◆ WHAT YOU ARE ASKED TO DO: Copy each line below in which the string "drops" occurs.

◆ Data extracted from a collection:
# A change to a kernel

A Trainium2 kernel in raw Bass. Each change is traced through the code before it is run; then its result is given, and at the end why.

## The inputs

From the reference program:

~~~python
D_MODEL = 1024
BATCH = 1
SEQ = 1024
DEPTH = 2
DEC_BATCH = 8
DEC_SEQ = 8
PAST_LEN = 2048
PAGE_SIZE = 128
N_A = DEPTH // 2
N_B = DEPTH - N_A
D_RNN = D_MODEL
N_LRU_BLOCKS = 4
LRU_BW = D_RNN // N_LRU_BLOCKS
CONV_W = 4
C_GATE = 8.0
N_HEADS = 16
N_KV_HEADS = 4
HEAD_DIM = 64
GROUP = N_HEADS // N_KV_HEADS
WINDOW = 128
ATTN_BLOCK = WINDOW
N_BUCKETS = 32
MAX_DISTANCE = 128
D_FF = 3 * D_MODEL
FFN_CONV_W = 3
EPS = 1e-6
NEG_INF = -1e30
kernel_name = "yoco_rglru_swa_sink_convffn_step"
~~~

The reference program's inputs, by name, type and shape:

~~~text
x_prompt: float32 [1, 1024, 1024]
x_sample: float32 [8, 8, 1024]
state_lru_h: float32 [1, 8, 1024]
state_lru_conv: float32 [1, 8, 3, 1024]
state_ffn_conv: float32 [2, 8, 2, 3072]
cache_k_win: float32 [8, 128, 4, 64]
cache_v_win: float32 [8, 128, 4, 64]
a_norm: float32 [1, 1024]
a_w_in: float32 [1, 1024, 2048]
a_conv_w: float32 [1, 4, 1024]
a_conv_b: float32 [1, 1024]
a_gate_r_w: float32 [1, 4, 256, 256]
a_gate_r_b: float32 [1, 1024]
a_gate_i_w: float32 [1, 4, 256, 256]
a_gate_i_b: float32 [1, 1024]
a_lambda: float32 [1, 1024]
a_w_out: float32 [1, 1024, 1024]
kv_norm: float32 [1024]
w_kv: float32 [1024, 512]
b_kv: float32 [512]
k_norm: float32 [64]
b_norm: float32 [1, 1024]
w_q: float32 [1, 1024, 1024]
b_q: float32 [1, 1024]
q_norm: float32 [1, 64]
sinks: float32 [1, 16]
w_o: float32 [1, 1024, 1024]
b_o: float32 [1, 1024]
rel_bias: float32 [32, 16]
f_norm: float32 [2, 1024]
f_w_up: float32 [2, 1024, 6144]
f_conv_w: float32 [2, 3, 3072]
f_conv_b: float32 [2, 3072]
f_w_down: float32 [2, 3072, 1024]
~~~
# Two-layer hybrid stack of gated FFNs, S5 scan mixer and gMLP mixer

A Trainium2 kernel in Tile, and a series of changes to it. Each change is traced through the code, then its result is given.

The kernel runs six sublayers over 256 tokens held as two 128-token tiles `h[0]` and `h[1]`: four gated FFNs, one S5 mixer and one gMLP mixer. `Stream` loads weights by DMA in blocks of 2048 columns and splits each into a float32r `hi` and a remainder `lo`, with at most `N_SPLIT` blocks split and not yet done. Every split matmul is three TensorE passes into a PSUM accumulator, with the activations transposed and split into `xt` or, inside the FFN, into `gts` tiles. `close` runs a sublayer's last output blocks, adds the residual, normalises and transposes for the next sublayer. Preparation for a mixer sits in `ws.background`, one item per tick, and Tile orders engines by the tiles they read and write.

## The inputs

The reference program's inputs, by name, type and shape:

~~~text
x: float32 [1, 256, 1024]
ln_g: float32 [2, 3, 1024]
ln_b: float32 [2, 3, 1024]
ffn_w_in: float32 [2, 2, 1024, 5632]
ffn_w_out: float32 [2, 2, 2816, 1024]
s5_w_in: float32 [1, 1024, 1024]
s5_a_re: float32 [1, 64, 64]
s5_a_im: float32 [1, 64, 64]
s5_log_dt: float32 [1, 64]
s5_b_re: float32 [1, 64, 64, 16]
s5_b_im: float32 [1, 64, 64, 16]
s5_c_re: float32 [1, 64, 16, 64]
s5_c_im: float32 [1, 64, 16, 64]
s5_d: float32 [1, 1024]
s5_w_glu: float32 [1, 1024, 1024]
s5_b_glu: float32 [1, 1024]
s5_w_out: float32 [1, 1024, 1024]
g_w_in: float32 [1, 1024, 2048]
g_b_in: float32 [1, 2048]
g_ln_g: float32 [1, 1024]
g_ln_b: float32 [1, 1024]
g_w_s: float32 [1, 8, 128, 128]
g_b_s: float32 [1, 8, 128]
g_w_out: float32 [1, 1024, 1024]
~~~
* * *
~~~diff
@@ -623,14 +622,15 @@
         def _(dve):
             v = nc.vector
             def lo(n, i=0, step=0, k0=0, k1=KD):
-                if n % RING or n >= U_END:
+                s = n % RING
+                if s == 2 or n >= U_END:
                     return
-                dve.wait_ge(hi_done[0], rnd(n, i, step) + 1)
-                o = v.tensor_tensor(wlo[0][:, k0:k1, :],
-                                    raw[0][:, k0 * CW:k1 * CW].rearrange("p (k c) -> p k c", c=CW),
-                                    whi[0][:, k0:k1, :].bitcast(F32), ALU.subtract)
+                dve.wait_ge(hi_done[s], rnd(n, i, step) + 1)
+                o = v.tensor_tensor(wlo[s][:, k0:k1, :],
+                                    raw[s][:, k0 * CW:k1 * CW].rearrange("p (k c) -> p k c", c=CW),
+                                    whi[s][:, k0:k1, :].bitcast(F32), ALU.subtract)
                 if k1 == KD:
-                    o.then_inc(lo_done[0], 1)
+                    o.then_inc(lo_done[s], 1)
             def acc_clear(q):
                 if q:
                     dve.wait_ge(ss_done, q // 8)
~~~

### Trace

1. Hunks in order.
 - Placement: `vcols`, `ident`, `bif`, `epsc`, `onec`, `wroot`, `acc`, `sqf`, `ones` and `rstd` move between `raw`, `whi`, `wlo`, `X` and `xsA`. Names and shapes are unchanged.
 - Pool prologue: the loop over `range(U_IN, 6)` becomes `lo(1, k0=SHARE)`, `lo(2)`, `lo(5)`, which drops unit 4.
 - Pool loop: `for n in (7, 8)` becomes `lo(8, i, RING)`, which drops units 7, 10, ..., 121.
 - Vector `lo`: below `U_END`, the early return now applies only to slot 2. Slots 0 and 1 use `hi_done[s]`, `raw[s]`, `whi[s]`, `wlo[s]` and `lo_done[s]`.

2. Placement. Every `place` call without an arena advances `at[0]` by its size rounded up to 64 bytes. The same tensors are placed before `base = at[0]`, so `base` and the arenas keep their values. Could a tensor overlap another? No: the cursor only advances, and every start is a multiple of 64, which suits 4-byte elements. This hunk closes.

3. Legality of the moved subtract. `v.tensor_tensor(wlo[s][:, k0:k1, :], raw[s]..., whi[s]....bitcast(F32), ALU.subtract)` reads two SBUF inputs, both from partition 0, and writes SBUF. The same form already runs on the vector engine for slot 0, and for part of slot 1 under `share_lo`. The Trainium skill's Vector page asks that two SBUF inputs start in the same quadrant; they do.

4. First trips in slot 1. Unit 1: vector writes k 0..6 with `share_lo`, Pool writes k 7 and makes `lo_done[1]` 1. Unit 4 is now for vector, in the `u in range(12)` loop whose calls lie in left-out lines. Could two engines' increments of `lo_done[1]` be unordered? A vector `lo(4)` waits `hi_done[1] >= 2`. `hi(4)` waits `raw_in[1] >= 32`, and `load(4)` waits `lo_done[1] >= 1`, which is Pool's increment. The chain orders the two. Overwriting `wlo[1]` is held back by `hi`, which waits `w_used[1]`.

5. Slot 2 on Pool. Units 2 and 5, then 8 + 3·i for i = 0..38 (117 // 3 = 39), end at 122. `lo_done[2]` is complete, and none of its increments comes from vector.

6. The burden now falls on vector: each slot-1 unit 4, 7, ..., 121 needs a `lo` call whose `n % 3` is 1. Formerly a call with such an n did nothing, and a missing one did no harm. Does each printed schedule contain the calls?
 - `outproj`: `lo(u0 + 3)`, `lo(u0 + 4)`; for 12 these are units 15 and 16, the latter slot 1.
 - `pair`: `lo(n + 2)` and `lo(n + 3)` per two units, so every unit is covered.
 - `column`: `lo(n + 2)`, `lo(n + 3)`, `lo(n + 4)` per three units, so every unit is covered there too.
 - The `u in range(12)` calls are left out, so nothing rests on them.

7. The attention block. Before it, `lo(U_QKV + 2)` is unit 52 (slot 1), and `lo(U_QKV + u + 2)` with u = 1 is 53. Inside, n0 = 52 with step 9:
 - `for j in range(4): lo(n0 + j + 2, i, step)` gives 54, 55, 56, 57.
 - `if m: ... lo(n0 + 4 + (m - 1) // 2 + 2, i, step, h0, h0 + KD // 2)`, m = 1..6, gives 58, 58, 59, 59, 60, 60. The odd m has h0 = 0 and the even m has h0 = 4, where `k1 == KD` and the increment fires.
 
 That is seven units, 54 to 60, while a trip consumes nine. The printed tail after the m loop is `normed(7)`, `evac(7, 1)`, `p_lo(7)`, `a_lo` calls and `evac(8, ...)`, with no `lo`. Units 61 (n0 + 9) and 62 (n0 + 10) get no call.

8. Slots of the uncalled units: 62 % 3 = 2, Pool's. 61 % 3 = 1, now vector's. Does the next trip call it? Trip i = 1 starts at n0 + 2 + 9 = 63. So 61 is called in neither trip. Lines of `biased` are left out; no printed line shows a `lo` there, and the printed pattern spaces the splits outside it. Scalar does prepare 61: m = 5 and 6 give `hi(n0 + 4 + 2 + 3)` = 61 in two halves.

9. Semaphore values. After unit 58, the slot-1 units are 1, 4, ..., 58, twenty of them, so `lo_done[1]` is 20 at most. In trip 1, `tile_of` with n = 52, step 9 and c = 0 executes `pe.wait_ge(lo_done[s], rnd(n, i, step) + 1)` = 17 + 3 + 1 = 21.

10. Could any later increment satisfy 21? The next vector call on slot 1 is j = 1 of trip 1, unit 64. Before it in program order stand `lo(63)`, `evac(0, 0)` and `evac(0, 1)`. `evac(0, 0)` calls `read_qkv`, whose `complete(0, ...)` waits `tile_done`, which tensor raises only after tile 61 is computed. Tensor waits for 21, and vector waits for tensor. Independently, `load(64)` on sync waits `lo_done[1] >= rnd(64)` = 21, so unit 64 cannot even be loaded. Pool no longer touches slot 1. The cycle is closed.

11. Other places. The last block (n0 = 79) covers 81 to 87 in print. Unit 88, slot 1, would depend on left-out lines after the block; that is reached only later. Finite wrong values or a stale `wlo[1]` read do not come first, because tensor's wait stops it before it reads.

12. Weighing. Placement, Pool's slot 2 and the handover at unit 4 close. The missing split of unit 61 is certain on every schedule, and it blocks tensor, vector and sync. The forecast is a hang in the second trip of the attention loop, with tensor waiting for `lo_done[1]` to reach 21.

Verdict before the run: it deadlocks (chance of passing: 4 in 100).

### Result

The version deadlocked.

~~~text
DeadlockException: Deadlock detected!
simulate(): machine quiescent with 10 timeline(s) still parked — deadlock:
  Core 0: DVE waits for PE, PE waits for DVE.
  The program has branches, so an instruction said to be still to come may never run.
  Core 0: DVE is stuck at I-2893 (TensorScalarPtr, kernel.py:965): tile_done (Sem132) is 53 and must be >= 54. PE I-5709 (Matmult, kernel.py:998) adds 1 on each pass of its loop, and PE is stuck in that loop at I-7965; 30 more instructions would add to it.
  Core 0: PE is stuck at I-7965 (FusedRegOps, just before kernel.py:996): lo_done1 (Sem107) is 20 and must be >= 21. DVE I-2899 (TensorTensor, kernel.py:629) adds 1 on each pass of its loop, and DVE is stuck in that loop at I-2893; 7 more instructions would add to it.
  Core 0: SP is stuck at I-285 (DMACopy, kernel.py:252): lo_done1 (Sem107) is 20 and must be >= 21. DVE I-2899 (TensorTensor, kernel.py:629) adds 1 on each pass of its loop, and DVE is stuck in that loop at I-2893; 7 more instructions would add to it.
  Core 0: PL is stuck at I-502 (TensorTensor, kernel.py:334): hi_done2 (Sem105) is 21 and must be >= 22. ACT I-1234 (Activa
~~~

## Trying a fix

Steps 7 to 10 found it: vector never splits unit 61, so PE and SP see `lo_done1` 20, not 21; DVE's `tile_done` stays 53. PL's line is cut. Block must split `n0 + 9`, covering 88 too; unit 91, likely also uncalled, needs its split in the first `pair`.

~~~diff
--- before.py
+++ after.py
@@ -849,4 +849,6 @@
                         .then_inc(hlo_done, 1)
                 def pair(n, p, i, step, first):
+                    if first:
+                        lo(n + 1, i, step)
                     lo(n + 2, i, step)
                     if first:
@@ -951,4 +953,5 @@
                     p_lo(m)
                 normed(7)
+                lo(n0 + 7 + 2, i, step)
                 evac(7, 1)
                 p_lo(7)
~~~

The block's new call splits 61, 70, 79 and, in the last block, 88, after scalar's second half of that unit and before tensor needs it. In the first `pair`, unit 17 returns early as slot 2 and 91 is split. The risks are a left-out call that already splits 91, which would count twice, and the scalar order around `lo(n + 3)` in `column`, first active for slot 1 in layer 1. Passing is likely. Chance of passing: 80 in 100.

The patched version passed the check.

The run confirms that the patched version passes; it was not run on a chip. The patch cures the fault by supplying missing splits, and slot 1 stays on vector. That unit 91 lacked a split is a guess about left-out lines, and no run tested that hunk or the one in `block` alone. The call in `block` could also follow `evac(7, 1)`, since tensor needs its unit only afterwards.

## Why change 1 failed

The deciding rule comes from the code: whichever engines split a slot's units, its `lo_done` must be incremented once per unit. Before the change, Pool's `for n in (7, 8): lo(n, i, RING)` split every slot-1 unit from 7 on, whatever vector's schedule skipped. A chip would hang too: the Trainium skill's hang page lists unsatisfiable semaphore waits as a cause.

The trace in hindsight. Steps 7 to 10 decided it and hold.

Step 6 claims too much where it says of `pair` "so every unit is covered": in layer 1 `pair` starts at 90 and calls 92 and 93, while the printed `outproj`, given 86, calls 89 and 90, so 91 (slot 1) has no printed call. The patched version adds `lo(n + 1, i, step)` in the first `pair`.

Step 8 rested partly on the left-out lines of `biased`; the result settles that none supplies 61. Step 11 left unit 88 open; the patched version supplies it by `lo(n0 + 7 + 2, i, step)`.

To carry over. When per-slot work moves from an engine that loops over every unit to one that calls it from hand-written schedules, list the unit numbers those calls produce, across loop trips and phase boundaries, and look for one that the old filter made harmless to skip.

◆ EXERCISE SOLUTION:
 - Pool prologue: the loop over `range(U_IN, 6)` becomes `lo(1, k0=SHARE)`, `lo(2)`, `lo(5)`, which drops unit 4.
 - Pool loop: `for n in (7, 8)` becomes `lo(8, i, RING)`, which drops units 7, 10, ..., 121.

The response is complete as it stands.